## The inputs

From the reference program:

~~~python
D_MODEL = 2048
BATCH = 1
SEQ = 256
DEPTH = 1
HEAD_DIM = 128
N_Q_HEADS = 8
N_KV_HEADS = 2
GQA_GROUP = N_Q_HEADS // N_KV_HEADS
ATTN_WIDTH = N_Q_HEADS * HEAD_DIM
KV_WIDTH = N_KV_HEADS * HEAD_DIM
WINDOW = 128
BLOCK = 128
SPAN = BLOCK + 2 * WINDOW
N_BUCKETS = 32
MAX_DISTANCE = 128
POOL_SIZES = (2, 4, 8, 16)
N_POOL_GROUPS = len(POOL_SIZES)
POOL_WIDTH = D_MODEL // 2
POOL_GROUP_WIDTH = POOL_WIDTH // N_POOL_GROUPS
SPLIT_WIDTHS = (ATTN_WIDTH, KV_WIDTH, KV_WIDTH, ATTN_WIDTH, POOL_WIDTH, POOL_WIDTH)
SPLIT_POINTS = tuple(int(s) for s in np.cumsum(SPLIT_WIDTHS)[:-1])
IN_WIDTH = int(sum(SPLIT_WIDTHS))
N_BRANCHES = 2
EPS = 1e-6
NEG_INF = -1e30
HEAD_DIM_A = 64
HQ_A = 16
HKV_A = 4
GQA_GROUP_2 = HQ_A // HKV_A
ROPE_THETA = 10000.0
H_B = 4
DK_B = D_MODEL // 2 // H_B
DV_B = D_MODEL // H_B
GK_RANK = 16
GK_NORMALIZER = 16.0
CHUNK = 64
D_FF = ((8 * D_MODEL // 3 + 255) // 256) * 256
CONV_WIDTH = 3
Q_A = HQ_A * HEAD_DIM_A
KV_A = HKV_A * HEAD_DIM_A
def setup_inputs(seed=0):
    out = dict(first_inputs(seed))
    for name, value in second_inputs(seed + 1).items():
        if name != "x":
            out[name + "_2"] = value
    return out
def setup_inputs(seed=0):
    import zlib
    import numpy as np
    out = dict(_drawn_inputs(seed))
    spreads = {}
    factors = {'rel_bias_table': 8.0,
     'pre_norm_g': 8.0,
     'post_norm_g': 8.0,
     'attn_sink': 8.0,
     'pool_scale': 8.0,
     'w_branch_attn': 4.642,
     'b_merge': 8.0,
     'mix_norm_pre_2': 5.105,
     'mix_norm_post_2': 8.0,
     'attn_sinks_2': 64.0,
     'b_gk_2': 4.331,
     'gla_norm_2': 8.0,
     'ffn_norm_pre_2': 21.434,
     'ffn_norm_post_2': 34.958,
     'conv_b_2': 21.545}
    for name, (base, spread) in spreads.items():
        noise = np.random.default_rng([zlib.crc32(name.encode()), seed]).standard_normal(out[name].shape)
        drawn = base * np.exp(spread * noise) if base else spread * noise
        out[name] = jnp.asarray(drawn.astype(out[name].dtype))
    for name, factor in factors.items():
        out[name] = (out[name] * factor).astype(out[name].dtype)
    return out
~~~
--------------------
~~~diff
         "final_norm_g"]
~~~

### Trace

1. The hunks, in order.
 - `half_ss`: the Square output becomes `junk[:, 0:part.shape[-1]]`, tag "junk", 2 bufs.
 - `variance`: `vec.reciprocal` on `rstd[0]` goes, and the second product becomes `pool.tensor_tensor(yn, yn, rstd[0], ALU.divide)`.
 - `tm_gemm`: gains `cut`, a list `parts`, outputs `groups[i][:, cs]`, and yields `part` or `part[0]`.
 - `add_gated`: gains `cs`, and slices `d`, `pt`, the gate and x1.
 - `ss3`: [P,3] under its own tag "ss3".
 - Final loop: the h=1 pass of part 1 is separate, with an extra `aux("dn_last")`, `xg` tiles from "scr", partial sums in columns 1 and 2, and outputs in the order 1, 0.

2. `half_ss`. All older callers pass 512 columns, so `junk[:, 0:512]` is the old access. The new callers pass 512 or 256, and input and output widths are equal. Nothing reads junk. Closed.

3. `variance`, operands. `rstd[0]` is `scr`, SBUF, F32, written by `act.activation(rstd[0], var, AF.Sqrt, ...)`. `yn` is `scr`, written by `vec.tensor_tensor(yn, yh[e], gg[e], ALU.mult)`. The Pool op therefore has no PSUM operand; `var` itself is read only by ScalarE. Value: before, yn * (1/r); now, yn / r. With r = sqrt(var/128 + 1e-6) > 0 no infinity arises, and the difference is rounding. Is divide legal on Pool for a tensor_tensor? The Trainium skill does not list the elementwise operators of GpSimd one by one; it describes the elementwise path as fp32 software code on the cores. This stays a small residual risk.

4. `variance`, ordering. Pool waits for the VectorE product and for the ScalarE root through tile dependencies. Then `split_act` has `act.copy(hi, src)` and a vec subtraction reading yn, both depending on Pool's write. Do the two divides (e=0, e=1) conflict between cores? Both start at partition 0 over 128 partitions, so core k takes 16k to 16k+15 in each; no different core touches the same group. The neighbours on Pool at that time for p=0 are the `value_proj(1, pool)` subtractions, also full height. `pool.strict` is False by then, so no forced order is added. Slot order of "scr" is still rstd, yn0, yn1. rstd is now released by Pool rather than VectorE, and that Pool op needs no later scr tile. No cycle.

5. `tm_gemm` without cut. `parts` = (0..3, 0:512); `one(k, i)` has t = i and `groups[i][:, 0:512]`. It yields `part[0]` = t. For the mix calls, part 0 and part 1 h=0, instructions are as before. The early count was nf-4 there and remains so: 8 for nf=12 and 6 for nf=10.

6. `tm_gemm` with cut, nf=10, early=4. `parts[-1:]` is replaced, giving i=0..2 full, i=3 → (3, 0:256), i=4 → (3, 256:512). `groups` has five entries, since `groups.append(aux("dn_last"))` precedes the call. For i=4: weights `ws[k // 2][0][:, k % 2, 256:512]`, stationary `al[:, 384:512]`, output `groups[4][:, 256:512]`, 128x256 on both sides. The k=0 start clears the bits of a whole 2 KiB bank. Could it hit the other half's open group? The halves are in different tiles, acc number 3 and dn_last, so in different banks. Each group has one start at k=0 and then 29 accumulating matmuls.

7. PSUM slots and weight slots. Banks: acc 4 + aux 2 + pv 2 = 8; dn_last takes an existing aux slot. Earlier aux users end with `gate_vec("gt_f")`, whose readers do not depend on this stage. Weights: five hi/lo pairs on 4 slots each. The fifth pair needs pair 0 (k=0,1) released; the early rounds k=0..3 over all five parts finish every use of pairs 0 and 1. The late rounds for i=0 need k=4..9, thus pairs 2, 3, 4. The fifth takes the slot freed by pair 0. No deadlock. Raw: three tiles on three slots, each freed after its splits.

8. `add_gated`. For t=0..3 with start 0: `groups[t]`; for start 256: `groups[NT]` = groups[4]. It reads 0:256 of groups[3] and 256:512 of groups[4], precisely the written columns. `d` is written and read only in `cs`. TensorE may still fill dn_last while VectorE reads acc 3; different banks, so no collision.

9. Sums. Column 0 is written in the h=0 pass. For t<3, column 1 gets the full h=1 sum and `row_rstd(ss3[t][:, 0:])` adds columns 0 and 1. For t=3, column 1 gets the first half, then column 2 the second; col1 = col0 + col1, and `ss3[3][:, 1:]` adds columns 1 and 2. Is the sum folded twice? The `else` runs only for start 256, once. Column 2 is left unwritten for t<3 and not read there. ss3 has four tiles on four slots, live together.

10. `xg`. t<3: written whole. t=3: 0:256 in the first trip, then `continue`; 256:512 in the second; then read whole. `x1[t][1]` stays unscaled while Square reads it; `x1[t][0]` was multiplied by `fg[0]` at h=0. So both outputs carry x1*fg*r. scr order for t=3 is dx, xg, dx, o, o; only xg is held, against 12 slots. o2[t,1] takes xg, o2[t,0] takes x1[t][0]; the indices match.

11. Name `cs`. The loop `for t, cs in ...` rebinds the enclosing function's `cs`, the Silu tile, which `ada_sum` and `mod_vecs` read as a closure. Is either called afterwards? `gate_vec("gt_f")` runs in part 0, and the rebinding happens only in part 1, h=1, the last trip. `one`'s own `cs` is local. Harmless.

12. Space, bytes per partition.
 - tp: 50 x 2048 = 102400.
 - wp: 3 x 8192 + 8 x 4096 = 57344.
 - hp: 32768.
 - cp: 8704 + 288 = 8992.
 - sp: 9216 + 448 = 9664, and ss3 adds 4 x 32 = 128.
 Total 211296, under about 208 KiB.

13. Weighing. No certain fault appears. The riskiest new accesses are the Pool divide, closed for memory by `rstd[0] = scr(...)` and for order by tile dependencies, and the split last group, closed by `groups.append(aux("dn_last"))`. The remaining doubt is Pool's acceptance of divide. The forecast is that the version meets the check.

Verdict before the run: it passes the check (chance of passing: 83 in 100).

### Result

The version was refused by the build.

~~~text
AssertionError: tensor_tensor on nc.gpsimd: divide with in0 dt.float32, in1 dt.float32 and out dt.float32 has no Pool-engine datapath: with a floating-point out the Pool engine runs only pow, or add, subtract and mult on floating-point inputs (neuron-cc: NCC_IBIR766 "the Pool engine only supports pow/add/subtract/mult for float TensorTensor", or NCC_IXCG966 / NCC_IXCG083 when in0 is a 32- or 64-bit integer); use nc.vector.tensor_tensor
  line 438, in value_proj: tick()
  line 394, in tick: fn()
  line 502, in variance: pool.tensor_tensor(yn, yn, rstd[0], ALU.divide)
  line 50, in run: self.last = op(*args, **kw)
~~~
--------------------
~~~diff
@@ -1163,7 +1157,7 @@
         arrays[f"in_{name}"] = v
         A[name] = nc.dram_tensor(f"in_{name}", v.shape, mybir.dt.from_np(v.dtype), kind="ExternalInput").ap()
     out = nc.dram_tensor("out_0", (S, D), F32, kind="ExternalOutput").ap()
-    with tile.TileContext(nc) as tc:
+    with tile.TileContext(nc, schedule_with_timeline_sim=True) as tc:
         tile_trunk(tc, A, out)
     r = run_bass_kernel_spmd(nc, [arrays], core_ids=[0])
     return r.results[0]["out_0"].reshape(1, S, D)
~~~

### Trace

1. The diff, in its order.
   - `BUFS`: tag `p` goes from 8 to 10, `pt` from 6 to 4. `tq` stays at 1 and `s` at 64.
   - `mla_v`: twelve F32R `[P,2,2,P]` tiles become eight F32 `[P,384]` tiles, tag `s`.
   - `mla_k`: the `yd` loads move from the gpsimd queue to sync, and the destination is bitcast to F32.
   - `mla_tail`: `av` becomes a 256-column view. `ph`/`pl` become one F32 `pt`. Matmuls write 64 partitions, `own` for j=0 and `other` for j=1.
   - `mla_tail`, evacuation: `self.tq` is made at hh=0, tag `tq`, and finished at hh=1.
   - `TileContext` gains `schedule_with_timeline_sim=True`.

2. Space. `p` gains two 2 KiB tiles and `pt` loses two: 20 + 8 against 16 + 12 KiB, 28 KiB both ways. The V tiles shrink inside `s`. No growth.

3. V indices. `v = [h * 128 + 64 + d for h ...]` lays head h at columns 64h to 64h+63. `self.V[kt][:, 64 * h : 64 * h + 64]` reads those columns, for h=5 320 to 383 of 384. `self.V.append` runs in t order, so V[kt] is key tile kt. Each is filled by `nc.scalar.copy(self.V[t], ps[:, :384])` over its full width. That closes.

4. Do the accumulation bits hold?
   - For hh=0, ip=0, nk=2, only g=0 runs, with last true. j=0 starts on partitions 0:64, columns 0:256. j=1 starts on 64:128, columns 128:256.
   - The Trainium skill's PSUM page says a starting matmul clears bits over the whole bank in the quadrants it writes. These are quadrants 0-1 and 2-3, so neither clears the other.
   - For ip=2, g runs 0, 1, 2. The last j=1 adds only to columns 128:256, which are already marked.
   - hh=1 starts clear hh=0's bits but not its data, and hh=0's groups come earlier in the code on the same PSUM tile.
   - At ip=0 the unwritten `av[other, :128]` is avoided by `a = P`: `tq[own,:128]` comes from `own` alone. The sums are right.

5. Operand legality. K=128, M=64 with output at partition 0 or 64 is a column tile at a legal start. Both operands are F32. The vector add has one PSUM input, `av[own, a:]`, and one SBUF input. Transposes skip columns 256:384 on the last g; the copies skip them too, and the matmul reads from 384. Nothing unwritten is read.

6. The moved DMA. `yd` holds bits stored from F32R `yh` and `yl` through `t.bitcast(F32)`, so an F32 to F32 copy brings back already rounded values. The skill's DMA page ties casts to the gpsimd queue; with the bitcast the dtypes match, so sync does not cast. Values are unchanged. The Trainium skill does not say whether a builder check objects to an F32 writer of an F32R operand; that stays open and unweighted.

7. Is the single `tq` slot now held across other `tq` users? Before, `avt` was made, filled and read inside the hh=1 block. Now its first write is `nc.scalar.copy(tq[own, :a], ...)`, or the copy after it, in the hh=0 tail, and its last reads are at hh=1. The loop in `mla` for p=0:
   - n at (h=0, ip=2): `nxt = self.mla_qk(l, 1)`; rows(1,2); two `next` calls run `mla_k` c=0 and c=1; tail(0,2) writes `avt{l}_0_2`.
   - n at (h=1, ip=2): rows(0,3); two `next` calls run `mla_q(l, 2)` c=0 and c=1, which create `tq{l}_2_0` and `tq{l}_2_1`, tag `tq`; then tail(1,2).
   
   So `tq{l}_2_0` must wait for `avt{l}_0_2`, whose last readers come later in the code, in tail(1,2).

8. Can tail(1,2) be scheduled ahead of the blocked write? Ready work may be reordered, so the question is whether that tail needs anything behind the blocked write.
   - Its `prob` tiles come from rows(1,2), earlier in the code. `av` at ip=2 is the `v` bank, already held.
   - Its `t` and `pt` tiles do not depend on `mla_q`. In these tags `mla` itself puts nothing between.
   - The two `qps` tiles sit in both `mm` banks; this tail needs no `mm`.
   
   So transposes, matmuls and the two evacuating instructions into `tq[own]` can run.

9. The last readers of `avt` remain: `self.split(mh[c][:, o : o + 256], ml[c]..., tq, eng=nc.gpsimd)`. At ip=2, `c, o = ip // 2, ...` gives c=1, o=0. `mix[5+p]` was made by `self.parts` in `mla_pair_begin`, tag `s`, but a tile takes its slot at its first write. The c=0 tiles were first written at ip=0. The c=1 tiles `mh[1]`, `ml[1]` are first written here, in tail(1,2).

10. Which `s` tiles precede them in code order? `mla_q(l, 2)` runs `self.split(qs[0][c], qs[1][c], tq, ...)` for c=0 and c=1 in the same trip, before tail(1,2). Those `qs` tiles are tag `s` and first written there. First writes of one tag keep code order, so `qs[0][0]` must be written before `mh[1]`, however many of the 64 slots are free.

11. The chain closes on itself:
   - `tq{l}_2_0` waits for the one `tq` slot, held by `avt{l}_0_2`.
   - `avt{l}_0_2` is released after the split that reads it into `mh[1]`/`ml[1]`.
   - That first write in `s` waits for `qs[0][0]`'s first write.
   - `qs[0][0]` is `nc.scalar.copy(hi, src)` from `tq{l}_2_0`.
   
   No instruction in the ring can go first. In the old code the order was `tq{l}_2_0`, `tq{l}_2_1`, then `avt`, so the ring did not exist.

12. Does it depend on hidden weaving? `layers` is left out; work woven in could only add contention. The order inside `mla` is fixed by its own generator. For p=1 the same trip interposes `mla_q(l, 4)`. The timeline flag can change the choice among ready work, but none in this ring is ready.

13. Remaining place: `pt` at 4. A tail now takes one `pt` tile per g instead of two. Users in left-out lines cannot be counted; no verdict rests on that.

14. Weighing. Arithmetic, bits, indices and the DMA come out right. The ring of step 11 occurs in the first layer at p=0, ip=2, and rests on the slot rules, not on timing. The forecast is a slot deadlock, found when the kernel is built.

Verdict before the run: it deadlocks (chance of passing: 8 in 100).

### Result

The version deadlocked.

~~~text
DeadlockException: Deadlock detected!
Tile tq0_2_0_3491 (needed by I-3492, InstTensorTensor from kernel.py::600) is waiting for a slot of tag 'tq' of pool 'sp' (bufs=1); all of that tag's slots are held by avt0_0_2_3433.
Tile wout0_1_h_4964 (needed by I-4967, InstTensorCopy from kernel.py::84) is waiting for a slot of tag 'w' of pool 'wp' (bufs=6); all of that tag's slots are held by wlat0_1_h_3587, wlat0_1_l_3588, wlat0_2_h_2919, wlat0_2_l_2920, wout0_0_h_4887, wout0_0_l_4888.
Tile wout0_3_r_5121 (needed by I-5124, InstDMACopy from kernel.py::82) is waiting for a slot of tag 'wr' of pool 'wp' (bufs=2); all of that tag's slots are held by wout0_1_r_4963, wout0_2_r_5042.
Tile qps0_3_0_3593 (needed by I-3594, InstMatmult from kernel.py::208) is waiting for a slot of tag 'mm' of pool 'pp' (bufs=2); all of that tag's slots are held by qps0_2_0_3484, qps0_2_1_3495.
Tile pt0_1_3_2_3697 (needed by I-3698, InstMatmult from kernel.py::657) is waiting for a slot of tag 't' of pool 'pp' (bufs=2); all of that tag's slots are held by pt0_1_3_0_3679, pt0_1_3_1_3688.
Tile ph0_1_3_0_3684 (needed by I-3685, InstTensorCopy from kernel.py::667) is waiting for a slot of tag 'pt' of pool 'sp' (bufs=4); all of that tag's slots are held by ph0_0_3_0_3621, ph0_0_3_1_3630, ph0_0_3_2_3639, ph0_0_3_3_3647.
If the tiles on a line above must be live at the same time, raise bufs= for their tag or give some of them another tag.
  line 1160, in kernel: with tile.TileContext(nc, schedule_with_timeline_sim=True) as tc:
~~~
--------------------
Of the lines above, extract only those from the line with "tiles sit in" to the line with "- That first", both included, exactly as written.

   - The two `qps` tiles sit in both `mm` banks; this tail needs no `mm`.
   
   So transposes, matmuls and the two evacuating instructions into `tq[own]` can run.

9. The last readers of `avt` remain: `self.split(mh[c][:, o : o + 256], ml[c]..., tq, eng=nc.gpsimd)`. At ip=2, `c, o = ip // 2, ...` gives c=1, o=0. `mix[5+p]` was made by `self.parts` in `mla_pair_begin`, tag `s`, but a tile takes its slot at its first write. The c=0 tiles were first written at ip=0. The c=1 tiles `mh[1]`, `ml[1]` are first written here, in tail(1,2).

10. Which `s` tiles precede them in code order? `mla_q(l, 2)` runs `self.split(qs[0][c], qs[1][c], tq, ...)` for c=0 and c=1 in the same trip, before tail(1,2). Those `qs` tiles are tag `s` and first written there. First writes of one tag keep code order, so `qs[0][0]` must be written before `mh[1]`, however many of the 64 slots are free.

11. The chain closes on itself:
   - `tq{l}_2_0` waits for the one `tq` slot, held by `avt{l}_0_2`.
   - `avt{l}_0_2` is released after the split that reads it into `mh[1]`/`ml[1]`.
   - That first write in `s` waits for `qs[0][0]`'s first write.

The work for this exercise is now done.